Exercise description: Reproduce the entries shown below only from the line with "- H4: on Pool, the" down to the line with "- H10: DVE waits", keeping both end lines and copying each one exactly.

** Supplied data follows **

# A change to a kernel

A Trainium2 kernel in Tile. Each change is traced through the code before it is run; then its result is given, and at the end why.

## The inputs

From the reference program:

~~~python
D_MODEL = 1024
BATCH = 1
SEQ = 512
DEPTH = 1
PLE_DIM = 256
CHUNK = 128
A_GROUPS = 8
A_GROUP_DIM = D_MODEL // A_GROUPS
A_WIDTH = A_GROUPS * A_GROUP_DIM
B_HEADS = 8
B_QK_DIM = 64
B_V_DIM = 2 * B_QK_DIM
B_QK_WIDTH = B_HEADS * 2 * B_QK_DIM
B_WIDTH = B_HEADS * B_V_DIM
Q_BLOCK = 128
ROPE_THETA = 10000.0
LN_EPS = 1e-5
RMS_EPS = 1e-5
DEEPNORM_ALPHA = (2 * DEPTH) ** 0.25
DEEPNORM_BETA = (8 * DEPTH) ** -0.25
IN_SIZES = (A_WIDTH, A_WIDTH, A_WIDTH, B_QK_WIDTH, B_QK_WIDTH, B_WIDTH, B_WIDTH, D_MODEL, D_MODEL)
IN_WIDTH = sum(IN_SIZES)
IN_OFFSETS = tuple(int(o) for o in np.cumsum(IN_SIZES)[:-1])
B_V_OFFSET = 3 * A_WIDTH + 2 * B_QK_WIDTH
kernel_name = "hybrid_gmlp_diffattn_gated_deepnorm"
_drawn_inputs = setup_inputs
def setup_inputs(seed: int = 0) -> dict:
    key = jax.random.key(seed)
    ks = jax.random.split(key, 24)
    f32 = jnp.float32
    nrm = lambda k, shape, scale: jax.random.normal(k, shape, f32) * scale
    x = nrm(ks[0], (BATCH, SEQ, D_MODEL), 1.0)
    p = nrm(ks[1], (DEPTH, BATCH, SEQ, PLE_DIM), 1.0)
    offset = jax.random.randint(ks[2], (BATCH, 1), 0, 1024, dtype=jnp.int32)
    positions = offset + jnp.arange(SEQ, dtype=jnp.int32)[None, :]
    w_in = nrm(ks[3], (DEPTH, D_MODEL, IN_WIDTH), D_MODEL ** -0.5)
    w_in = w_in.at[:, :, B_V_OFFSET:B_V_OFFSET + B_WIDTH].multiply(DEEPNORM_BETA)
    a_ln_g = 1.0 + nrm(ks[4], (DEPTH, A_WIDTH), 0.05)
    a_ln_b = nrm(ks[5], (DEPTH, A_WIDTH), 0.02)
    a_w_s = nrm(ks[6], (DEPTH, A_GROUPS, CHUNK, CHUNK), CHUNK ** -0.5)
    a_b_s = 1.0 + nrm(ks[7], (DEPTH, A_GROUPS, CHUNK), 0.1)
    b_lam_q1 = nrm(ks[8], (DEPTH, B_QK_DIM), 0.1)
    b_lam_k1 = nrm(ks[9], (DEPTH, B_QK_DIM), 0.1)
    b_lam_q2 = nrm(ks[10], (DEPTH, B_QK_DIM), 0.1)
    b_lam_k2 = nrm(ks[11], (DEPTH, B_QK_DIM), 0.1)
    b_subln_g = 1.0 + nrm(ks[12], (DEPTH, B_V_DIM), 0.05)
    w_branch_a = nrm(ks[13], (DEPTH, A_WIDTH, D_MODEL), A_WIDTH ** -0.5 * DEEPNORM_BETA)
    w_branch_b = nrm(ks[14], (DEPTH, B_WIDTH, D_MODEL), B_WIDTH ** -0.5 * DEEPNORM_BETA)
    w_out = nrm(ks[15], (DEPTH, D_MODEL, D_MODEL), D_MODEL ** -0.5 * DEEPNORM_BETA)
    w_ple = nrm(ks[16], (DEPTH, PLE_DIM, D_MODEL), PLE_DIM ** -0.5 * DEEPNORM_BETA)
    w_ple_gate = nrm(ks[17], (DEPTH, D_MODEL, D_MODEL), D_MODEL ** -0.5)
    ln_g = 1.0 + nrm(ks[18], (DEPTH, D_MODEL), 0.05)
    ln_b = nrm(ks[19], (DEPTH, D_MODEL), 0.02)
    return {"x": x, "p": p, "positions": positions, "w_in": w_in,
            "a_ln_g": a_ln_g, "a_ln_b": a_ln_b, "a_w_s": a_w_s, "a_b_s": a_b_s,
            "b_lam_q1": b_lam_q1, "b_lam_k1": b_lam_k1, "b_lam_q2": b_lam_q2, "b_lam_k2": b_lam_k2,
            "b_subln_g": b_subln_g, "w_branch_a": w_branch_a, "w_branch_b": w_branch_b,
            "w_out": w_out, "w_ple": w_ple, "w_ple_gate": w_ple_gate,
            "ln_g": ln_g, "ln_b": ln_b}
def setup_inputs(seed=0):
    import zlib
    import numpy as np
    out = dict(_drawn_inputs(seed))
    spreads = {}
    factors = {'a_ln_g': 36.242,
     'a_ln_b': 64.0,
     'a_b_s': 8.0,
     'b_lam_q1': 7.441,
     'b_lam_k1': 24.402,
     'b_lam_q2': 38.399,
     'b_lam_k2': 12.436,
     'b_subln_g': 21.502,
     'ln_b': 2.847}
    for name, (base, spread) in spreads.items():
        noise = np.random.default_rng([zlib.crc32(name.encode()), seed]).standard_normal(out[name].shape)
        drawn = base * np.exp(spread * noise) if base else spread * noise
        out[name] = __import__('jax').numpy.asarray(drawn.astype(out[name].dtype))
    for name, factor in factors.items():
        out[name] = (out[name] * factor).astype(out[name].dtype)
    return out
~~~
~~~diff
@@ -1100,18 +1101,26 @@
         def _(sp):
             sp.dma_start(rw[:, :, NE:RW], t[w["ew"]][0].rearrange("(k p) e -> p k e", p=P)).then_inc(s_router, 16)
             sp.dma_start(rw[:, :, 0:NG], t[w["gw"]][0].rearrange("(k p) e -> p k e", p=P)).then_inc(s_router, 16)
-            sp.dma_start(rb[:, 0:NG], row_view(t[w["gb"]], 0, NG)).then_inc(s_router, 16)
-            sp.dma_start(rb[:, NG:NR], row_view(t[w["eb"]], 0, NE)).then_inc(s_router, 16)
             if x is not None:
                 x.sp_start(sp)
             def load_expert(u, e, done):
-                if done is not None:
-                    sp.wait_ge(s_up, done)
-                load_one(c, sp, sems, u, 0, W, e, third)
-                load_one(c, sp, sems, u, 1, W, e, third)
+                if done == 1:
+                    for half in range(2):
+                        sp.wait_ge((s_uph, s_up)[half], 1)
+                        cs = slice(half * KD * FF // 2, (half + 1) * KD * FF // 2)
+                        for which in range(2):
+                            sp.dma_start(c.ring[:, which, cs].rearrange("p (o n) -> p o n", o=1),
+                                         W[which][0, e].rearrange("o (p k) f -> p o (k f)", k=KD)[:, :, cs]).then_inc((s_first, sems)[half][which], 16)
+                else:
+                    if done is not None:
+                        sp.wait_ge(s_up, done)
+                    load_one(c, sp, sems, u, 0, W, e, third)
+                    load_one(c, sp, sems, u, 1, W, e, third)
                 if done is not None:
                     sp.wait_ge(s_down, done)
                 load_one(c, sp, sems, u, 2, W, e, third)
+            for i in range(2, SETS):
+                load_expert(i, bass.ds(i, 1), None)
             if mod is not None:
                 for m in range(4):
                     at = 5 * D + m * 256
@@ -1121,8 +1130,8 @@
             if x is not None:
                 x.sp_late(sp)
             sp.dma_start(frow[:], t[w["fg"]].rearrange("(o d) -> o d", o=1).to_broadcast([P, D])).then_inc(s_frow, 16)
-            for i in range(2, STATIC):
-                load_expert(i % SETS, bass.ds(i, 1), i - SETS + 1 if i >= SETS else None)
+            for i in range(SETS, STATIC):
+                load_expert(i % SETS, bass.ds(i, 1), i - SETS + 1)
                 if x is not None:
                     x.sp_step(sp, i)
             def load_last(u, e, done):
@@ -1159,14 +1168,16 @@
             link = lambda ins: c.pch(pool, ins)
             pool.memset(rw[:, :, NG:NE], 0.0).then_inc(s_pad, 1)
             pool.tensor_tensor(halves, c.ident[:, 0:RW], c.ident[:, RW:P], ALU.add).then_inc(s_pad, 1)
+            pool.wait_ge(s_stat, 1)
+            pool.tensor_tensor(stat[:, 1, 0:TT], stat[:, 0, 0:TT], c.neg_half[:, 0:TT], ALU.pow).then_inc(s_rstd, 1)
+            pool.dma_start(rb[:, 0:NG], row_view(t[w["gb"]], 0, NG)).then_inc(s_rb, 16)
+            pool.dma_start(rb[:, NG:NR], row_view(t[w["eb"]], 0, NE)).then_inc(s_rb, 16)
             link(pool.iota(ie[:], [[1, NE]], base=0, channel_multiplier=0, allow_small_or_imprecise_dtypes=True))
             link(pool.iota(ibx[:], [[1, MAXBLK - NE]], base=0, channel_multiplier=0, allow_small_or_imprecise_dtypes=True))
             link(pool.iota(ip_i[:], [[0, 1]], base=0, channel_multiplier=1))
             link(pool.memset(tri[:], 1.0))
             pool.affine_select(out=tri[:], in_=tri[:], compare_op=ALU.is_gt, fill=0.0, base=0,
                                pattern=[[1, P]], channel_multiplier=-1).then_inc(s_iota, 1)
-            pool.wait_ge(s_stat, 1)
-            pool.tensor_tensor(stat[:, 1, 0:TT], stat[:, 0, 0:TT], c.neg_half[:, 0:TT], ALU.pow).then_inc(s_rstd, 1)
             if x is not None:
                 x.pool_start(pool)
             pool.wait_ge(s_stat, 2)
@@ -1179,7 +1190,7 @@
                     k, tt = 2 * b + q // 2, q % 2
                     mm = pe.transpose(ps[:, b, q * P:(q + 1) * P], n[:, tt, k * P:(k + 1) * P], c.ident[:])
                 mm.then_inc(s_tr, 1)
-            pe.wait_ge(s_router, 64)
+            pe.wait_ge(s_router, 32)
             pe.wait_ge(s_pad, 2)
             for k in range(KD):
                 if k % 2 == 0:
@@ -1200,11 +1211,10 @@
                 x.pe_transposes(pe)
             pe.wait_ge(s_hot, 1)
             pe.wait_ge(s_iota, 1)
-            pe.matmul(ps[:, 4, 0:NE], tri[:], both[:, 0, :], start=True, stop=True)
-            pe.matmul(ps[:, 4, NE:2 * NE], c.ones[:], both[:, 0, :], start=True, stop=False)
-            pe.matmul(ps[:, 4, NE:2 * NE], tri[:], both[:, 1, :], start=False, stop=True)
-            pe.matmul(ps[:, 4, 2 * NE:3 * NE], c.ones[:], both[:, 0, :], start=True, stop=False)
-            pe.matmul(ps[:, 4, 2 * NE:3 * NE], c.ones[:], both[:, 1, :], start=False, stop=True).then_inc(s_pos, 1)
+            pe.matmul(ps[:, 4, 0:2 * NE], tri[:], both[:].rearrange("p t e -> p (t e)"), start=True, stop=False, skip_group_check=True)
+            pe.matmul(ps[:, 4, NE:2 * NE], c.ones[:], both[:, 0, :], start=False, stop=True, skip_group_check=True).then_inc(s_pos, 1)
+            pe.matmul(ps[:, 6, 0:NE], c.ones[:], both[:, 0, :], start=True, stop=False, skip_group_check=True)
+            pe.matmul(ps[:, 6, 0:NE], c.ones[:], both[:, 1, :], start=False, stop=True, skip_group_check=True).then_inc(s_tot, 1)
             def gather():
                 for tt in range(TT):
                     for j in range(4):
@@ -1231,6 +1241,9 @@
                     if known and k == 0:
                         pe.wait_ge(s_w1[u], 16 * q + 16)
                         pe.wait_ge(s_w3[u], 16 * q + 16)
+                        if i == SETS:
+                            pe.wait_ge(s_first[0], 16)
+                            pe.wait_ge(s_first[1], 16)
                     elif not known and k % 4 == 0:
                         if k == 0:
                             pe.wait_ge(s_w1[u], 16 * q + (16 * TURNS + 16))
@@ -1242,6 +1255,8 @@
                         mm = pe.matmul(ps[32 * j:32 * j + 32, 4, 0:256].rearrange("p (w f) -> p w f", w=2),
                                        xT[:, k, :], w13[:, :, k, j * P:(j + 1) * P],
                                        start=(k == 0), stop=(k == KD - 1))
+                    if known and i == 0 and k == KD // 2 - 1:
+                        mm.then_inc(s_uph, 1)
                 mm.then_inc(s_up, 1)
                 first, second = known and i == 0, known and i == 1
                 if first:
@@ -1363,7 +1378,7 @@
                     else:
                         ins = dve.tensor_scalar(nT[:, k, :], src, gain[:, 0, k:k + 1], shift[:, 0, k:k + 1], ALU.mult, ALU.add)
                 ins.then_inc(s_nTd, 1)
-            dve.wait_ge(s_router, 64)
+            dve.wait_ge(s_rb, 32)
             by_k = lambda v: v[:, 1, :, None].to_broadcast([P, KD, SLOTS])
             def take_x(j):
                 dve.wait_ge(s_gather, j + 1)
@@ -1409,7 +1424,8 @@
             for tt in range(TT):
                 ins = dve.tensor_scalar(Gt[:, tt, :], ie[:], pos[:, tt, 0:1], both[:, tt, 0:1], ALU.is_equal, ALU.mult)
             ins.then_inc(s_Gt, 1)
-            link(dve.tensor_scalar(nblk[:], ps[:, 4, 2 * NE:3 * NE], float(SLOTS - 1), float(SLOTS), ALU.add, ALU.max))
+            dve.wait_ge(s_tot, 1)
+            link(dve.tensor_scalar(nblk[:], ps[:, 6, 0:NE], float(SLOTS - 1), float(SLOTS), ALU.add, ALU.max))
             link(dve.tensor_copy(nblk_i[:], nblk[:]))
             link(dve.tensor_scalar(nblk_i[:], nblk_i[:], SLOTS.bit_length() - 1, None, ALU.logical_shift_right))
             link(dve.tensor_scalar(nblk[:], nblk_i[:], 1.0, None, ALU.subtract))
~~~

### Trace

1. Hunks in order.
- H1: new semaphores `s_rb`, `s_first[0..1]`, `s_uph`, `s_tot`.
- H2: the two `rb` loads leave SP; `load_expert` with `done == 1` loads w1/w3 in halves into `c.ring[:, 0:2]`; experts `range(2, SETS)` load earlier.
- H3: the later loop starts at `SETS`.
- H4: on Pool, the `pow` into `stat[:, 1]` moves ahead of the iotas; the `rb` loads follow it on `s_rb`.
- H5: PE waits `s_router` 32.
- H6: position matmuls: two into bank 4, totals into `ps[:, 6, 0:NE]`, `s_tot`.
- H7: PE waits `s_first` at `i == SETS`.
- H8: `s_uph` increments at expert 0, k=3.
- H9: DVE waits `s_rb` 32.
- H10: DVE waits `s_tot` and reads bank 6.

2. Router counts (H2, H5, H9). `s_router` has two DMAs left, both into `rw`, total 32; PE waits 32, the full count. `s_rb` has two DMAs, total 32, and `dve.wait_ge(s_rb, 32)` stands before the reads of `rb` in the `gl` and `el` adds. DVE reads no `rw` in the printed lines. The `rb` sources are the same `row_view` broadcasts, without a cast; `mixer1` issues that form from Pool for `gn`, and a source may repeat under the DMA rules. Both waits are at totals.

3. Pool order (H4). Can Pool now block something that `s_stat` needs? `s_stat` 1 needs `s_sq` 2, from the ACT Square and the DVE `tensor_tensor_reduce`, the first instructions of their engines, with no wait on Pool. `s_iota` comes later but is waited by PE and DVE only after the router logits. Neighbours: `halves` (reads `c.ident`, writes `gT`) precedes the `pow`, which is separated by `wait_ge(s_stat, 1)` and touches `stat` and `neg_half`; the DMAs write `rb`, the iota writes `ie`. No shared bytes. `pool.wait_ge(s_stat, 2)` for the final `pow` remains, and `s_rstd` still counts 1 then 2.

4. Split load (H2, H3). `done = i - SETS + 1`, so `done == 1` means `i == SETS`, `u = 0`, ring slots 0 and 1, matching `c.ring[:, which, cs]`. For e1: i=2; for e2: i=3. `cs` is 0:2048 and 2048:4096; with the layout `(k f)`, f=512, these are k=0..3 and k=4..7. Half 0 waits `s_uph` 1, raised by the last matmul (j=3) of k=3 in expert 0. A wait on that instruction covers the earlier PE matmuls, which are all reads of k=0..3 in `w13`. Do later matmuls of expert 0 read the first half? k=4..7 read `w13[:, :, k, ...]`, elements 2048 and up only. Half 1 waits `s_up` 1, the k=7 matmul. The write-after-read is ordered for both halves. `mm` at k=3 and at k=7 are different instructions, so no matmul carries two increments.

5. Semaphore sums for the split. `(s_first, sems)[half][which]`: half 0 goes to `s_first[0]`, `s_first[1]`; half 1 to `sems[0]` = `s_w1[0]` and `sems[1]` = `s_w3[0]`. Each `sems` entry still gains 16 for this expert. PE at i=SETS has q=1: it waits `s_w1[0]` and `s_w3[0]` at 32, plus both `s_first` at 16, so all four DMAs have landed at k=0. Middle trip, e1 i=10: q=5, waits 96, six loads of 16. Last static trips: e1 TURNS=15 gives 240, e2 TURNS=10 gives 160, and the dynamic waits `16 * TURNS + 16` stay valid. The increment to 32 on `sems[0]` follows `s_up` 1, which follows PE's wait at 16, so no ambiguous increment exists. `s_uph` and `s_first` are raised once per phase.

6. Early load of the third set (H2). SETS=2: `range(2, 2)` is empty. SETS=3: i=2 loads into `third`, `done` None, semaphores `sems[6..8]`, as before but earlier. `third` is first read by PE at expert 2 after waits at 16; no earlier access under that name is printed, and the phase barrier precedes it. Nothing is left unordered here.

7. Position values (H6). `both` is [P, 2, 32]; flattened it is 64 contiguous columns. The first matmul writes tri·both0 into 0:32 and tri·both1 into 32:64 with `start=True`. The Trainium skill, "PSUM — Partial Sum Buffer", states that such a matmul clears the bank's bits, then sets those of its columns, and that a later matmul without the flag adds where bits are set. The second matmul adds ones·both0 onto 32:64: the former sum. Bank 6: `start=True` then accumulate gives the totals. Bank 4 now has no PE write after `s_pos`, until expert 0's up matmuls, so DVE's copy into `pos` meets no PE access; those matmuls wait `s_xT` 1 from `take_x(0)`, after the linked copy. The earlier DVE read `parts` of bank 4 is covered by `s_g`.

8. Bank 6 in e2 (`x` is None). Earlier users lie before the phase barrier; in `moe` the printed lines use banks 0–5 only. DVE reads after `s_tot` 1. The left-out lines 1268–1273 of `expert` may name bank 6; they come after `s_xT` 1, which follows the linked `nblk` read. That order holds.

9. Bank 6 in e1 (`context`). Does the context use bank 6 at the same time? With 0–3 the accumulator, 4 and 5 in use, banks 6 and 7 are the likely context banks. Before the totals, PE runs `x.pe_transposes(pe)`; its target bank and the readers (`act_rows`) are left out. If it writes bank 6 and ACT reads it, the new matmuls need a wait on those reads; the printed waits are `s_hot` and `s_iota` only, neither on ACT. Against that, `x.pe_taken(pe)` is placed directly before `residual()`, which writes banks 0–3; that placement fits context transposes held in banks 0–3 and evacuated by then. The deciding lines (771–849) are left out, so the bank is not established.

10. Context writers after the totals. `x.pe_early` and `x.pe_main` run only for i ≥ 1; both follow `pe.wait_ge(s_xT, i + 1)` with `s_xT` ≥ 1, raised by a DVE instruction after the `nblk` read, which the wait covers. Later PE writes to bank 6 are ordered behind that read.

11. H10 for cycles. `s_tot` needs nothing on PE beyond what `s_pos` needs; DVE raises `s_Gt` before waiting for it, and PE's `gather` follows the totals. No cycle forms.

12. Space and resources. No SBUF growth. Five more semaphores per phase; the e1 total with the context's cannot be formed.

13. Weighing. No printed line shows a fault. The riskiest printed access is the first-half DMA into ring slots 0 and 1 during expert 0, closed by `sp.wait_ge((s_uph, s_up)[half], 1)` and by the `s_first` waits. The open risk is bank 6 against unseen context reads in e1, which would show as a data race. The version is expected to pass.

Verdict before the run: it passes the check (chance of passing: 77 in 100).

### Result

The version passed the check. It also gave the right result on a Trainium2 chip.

** End of Supplied data **

Answer section:
- H4: on Pool, the `pow` into `stat[:, 1]` moves ahead of the iotas; the `rb` loads follow it on `s_rb`.
- H5: PE waits `s_router` 32.
- H6: position matmuls: two into bank 4, totals into `ps[:, 6, 0:NE]`, `s_tot`.
- H7: PE waits `s_first` at `i == SETS`.
- H8: `s_uph` increments at expert 0, k=3.
- H9: DVE waits `s_rb` 32.
- H10: DVE waits `s_tot` and reads bank 6.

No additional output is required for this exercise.